Work task: The lines to be copied are those below that contain "kind".

'''

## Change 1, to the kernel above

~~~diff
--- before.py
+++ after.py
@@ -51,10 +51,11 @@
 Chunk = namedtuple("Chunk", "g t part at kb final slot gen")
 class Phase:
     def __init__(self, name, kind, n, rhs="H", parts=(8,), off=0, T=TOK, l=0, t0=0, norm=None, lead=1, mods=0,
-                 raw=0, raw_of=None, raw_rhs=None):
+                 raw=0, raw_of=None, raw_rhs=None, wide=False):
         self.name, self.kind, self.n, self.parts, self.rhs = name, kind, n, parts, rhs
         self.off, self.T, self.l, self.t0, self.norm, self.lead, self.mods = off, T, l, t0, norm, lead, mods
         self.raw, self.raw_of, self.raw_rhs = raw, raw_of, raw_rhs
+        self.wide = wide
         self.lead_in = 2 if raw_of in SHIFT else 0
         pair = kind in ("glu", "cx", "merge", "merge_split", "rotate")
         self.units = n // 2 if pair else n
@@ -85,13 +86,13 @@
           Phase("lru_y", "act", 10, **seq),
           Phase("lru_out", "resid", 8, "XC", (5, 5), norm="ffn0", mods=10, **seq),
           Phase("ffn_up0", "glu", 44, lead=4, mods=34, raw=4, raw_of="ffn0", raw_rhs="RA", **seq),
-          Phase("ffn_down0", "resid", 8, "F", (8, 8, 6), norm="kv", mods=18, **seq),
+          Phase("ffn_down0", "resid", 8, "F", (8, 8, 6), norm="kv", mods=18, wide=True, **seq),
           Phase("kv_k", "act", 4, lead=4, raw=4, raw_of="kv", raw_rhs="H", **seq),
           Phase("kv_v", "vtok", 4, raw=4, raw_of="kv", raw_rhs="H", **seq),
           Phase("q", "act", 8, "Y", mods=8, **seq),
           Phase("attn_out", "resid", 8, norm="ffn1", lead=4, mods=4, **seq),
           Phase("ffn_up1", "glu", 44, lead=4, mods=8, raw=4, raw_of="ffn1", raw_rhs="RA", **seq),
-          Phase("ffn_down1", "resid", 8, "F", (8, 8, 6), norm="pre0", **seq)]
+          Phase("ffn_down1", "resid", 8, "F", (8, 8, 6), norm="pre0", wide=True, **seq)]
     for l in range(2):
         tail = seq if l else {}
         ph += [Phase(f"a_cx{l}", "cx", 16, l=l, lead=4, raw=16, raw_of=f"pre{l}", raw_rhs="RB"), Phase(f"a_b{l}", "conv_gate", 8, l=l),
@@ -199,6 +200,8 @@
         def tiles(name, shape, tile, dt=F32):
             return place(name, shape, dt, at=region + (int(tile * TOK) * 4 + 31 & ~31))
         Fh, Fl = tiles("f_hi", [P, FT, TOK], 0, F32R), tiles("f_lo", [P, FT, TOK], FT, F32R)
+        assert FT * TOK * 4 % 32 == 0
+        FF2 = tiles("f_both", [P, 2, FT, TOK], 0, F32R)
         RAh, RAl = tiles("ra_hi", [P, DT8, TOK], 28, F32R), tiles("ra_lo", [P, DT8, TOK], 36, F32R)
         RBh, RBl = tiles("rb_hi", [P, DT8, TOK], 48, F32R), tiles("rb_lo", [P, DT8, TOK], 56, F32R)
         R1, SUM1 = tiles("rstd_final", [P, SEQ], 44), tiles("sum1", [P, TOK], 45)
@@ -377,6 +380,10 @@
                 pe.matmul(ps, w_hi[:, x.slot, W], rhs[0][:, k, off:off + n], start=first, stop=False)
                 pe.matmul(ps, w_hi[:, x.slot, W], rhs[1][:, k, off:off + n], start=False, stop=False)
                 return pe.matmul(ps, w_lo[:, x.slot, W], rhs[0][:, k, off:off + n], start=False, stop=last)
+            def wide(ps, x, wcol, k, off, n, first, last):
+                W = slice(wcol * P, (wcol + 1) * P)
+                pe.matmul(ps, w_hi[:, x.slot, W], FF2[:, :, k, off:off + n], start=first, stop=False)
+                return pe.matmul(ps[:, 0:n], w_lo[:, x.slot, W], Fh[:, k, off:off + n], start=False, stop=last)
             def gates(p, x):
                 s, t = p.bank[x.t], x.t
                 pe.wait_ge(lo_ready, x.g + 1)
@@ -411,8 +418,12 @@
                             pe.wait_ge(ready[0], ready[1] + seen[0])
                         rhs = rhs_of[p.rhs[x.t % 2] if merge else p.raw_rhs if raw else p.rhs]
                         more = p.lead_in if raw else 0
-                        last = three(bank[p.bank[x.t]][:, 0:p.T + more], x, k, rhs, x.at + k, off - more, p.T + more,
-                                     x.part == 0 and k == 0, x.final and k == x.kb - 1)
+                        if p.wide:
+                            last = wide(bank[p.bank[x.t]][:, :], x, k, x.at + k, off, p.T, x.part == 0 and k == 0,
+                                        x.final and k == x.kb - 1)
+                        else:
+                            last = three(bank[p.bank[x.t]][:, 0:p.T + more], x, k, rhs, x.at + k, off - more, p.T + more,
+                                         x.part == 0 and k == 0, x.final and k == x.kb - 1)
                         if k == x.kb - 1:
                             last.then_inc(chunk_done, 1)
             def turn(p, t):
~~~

'''

Output for this exercise:
     def __init__(self, name, kind, n, rhs="H", parts=(8,), off=0, T=TOK, l=0, t0=0, norm=None, lead=1, mods=0,
         self.name, self.kind, self.n, self.parts, self.rhs = name, kind, n, parts, rhs
         pair = kind in ("glu", "cx", "merge", "merge_split", "rotate")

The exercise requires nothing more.